The data =

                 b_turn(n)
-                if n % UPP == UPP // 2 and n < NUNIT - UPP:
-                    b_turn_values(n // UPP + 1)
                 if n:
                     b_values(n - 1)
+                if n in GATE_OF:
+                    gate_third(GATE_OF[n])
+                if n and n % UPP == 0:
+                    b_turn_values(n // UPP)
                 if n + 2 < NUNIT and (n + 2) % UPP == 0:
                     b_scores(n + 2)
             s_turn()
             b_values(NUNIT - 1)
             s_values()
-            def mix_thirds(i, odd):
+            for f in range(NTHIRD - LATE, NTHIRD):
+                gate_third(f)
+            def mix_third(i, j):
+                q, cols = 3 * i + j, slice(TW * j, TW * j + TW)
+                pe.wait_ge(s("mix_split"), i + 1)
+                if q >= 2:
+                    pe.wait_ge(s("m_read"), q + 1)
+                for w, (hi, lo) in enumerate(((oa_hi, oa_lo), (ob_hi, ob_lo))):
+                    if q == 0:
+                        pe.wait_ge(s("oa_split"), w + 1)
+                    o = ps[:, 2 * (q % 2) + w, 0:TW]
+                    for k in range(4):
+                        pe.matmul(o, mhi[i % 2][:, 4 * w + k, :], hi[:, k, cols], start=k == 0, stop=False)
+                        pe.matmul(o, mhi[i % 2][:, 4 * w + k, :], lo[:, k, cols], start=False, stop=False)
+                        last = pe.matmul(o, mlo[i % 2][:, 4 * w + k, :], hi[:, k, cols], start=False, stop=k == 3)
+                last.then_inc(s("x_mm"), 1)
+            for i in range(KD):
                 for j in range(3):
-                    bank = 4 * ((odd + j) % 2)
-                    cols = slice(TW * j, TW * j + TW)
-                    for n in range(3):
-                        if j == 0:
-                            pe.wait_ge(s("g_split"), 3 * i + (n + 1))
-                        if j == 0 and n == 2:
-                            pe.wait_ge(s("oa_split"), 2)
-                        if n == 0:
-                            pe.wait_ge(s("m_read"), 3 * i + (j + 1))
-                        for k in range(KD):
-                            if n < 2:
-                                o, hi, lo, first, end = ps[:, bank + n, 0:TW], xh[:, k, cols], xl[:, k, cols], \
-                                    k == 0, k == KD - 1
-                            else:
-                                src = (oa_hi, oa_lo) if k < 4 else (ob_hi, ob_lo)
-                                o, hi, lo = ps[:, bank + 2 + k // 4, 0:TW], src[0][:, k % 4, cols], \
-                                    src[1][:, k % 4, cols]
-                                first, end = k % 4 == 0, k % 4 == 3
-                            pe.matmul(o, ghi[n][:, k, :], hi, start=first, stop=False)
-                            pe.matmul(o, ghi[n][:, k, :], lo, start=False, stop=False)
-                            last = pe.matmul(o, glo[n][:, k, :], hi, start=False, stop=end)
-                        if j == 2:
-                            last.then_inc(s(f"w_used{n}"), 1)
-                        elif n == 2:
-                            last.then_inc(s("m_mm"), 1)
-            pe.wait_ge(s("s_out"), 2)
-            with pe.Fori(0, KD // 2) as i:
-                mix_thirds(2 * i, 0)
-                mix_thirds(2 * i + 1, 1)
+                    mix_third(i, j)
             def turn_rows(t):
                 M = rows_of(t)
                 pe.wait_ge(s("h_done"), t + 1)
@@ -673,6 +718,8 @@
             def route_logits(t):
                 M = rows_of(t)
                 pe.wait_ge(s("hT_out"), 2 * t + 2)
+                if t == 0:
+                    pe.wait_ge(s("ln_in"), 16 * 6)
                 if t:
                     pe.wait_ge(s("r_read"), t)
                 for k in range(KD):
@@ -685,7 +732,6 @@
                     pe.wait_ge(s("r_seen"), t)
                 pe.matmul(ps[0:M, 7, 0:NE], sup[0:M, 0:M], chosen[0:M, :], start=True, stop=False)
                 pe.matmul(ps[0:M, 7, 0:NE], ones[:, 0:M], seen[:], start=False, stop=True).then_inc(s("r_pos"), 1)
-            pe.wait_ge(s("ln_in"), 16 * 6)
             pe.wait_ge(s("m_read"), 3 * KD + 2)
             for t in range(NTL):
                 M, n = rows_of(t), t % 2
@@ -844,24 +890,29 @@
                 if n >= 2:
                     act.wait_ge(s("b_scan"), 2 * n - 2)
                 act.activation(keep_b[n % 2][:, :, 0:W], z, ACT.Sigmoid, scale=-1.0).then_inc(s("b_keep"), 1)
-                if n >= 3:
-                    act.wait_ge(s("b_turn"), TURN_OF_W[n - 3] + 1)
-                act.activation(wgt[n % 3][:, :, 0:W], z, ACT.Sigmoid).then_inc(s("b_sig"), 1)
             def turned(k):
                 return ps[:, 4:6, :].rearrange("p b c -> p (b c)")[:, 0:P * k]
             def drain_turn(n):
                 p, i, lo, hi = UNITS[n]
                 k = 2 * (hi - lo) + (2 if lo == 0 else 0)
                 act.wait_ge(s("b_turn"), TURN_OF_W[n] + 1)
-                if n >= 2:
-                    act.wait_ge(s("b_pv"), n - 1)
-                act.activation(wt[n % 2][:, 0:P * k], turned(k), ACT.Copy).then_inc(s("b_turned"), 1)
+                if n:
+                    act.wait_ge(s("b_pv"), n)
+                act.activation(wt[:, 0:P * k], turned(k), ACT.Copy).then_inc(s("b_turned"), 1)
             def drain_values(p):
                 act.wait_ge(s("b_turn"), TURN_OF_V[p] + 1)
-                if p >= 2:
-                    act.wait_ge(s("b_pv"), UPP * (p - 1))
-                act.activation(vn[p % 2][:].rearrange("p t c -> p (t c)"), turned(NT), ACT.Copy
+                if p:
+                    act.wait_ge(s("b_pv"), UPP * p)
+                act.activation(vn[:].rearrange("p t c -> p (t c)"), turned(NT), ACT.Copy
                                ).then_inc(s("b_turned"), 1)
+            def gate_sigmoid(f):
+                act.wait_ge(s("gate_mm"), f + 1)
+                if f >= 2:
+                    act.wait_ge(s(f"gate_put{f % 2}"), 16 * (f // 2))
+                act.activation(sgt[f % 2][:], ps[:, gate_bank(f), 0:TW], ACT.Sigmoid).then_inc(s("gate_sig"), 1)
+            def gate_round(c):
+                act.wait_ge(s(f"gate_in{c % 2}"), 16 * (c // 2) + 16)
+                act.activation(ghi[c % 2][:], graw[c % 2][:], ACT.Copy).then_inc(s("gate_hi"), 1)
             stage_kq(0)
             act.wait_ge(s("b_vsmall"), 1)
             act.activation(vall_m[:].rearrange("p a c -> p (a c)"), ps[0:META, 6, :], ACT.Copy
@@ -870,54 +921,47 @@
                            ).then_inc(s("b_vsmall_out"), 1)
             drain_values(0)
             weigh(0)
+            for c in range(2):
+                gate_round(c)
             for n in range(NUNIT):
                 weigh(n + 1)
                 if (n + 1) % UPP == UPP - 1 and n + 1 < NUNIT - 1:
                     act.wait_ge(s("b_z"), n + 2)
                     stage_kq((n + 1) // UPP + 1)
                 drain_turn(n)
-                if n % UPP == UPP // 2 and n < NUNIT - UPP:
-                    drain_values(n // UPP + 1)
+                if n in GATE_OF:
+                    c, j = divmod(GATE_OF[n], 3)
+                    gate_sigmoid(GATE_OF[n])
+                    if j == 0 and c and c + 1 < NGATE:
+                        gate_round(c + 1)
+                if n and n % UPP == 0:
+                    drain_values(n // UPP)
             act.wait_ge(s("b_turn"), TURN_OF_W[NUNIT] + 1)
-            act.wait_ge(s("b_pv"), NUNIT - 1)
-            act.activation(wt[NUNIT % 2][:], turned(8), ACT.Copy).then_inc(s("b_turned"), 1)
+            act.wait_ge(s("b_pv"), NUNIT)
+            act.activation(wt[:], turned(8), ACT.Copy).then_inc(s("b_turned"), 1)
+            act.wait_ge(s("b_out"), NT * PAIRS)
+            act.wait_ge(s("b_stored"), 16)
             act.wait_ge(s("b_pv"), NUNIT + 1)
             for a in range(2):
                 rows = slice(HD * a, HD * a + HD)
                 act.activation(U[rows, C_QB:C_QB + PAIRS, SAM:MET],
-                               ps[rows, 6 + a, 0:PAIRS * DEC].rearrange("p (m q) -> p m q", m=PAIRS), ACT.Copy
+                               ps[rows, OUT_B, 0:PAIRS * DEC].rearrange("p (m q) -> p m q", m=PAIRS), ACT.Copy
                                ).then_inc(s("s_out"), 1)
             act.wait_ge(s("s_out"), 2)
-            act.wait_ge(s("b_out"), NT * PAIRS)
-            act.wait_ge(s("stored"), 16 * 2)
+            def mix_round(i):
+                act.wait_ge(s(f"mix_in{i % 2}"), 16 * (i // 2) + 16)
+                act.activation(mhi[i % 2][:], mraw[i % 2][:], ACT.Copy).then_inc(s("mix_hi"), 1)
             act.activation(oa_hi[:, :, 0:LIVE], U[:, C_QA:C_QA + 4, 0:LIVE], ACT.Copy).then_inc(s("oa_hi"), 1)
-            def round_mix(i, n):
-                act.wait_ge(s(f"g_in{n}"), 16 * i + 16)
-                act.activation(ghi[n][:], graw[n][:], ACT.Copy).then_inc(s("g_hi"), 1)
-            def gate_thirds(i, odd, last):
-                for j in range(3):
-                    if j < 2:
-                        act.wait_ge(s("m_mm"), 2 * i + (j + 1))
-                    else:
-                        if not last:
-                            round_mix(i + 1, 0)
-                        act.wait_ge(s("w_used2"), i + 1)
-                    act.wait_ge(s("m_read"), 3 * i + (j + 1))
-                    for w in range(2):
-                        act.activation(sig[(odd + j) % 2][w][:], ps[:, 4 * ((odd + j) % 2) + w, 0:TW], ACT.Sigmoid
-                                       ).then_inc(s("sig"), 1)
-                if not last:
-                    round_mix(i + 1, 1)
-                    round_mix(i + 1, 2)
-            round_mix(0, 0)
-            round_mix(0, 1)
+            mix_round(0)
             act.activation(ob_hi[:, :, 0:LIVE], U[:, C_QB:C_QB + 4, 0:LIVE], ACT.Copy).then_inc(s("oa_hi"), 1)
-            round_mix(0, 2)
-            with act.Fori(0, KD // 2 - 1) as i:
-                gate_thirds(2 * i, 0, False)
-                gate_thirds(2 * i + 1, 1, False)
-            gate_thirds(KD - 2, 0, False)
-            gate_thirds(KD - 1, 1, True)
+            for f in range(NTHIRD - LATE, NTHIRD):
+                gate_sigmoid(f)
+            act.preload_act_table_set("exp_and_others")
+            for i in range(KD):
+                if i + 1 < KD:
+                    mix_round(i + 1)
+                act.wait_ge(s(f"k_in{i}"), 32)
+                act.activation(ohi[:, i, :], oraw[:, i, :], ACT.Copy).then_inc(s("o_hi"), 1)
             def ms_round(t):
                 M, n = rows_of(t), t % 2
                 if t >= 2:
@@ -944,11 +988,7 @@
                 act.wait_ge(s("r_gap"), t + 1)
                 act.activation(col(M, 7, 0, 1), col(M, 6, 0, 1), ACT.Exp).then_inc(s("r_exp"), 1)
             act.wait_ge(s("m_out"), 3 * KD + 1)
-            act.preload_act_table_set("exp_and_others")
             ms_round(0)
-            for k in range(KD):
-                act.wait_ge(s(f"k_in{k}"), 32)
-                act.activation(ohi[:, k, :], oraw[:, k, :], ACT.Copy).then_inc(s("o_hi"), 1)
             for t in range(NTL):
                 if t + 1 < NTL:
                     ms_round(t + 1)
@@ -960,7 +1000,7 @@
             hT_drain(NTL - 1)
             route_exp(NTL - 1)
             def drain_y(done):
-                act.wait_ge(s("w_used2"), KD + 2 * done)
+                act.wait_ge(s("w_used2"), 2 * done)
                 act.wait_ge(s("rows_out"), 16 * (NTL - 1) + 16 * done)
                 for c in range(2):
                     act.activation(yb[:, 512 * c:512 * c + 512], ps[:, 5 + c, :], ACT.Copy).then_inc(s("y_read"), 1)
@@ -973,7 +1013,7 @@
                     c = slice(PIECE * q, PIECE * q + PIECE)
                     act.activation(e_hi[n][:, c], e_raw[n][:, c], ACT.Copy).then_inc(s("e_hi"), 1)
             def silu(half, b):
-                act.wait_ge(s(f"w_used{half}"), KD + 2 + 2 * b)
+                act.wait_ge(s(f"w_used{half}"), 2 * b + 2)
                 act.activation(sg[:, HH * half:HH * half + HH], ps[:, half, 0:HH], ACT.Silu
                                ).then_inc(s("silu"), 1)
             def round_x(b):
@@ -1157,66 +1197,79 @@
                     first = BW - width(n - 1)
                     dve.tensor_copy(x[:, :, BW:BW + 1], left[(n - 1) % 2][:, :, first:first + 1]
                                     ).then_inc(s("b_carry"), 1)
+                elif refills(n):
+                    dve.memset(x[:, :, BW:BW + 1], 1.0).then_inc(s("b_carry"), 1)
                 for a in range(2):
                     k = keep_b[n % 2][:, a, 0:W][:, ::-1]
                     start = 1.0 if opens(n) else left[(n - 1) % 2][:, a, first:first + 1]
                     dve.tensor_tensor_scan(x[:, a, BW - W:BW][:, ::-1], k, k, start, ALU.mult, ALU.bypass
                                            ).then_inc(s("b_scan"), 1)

Exercise requirements = Return all lines of the material above in which "first" occurs.

Written answer =
-                                o, hi, lo, first, end = ps[:, bank + n, 0:TW], xh[:, k, cols], xl[:, k, cols], \
-                                first, end = k % 4 == 0, k % 4 == 3
-                            pe.matmul(o, ghi[n][:, k, :], hi, start=first, stop=False)
                     first = BW - width(n - 1)
                     dve.tensor_copy(x[:, :, BW:BW + 1], left[(n - 1) % 2][:, :, first:first + 1]
                     start = 1.0 if opens(n) else left[(n - 1) % 2][:, a, first:first + 1]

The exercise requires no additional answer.